Your assignment:
Some lines in the entries contain the word "check". Copy all of them.

Records for this exercise:
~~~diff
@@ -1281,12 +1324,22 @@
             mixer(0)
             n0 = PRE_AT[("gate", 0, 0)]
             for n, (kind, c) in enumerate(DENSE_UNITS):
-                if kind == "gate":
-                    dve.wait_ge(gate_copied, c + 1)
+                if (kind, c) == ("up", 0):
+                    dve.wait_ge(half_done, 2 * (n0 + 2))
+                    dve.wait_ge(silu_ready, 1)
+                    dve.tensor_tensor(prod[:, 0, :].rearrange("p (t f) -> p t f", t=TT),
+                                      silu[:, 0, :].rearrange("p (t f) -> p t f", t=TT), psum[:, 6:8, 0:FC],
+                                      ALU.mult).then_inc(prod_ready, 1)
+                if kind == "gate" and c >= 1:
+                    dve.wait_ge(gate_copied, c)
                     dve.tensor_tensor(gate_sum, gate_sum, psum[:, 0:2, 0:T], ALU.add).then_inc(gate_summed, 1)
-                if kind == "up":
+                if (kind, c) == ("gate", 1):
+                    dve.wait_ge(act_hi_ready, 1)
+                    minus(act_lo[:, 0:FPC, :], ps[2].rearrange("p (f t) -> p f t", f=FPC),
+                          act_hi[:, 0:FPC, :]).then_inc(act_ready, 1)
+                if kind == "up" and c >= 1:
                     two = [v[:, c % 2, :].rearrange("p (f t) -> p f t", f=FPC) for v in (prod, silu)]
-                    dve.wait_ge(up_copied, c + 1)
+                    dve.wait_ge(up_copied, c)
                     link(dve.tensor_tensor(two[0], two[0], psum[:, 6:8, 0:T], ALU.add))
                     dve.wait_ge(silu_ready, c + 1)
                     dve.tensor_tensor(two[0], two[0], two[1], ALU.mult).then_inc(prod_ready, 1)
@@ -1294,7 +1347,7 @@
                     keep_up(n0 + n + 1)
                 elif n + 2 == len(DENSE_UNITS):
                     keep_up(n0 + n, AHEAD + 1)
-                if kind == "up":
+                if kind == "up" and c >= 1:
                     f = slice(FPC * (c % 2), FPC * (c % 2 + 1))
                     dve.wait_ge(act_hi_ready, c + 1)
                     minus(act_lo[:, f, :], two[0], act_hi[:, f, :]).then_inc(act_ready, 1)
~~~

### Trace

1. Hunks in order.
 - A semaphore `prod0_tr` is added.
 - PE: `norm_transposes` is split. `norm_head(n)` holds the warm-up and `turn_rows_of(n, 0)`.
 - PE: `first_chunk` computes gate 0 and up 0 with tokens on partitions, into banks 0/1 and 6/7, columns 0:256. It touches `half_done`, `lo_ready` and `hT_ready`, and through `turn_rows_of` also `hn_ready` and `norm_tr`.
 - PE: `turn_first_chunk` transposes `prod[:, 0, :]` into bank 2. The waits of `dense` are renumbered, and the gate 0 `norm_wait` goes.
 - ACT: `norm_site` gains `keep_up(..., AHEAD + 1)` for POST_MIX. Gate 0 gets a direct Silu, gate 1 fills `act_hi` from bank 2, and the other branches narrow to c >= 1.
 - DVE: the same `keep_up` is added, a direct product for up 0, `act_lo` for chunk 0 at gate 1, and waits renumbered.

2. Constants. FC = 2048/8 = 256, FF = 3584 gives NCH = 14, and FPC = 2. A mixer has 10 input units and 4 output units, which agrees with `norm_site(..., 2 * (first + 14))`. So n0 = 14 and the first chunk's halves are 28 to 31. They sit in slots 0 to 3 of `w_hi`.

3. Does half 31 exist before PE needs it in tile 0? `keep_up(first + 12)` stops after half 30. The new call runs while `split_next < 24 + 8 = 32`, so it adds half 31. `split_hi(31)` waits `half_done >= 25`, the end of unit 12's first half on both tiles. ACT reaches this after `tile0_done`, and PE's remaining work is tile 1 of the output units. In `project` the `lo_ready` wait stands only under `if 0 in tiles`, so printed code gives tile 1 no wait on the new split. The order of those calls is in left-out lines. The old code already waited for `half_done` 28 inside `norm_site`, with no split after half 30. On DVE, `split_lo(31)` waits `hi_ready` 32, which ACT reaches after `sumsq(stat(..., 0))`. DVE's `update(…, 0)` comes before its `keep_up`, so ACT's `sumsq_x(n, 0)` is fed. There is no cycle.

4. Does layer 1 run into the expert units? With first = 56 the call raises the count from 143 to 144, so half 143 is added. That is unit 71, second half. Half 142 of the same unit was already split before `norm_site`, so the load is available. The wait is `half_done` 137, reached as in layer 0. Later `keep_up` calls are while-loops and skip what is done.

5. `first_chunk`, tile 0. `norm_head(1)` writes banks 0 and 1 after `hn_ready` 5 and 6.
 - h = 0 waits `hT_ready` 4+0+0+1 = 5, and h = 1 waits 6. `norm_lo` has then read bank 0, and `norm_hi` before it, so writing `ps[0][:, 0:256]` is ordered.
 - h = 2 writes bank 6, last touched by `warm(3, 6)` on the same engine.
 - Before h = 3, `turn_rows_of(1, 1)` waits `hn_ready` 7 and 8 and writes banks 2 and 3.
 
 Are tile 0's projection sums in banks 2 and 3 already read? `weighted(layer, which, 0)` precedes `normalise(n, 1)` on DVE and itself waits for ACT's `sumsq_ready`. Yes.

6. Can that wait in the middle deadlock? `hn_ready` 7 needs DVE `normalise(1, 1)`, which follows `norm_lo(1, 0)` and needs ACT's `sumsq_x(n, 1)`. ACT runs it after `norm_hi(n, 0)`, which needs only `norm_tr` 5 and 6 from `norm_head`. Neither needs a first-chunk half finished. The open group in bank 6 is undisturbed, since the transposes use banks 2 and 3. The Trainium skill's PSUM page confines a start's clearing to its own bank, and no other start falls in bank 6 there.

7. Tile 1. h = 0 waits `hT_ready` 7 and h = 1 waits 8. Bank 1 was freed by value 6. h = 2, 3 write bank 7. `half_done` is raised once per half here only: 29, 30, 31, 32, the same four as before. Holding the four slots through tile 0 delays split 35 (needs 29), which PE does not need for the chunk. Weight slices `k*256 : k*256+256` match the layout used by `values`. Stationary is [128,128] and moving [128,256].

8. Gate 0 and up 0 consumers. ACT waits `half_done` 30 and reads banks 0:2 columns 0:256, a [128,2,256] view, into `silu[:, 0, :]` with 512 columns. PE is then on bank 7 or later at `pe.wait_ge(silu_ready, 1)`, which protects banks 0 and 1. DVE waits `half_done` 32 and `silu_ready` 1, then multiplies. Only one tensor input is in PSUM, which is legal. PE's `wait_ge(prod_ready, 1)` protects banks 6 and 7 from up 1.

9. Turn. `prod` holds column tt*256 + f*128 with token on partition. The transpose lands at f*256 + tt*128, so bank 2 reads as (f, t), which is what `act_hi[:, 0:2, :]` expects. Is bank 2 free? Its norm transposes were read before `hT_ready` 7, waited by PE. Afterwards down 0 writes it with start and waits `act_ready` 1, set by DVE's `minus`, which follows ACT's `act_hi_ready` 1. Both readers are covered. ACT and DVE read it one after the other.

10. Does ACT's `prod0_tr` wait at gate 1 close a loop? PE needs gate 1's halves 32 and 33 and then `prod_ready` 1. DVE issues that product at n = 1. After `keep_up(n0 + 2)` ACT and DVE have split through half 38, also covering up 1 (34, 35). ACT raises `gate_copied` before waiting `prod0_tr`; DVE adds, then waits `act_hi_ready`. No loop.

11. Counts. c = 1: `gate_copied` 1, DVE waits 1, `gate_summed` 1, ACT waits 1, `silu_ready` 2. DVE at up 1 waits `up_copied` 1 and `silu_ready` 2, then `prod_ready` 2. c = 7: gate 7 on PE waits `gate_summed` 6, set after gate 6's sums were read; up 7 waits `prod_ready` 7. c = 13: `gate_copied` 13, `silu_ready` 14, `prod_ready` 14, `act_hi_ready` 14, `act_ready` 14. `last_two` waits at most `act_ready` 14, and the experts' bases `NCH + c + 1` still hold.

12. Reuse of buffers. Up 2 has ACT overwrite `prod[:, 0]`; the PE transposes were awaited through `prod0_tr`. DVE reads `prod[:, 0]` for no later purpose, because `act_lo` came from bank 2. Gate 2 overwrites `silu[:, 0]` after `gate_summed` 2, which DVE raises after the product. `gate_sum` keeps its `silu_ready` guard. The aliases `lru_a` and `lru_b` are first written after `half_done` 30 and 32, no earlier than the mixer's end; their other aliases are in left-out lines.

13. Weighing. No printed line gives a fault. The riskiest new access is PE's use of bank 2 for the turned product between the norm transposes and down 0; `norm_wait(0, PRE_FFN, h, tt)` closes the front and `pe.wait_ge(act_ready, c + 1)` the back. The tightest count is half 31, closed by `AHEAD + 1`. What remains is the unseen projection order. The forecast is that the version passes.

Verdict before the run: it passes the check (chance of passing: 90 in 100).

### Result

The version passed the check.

Solution to the exercise:
Verdict before the run: it passes the check (chance of passing: 90 in 100).
The version passed the check.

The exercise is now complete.